* _Exercise brief_
Only the number is wanted: count the lines in the data with "seed" in them.

* _Records_
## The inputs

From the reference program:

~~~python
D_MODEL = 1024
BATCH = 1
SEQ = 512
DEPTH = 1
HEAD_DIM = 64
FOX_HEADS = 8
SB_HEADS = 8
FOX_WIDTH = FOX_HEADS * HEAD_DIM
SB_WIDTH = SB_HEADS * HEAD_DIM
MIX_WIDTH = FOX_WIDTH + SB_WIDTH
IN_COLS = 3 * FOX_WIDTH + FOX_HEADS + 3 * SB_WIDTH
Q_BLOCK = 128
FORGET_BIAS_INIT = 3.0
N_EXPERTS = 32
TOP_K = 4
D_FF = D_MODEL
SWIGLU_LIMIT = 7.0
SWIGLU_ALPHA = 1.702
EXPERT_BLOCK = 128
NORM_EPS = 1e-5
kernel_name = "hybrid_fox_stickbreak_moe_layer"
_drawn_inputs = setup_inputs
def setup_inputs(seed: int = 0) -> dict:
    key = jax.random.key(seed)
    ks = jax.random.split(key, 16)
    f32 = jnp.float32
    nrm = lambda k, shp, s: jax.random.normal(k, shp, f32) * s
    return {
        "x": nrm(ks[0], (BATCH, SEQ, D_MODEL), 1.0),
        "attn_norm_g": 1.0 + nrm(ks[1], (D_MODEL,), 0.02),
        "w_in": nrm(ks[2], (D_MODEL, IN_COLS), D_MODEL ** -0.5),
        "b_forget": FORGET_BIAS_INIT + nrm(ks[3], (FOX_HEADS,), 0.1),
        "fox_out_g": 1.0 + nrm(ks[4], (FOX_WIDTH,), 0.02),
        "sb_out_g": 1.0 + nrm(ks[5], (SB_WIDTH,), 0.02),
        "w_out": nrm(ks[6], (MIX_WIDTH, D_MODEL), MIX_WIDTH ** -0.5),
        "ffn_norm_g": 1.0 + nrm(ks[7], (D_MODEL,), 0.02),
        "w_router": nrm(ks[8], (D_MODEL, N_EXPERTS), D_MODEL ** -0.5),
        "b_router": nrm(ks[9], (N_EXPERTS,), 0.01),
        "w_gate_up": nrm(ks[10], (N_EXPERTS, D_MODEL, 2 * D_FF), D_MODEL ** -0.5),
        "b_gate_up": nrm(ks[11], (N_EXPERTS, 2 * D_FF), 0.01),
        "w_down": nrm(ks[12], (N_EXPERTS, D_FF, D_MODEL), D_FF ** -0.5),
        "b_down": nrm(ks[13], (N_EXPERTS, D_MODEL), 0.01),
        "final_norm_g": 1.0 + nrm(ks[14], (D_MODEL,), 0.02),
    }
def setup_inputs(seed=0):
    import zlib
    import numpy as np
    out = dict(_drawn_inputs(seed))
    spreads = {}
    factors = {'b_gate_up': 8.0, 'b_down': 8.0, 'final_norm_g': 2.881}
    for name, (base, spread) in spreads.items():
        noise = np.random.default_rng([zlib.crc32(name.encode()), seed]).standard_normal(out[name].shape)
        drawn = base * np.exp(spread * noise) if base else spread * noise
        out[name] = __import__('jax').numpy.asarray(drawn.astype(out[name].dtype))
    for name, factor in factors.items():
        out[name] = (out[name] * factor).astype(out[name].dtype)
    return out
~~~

* _Output for this exercise_
5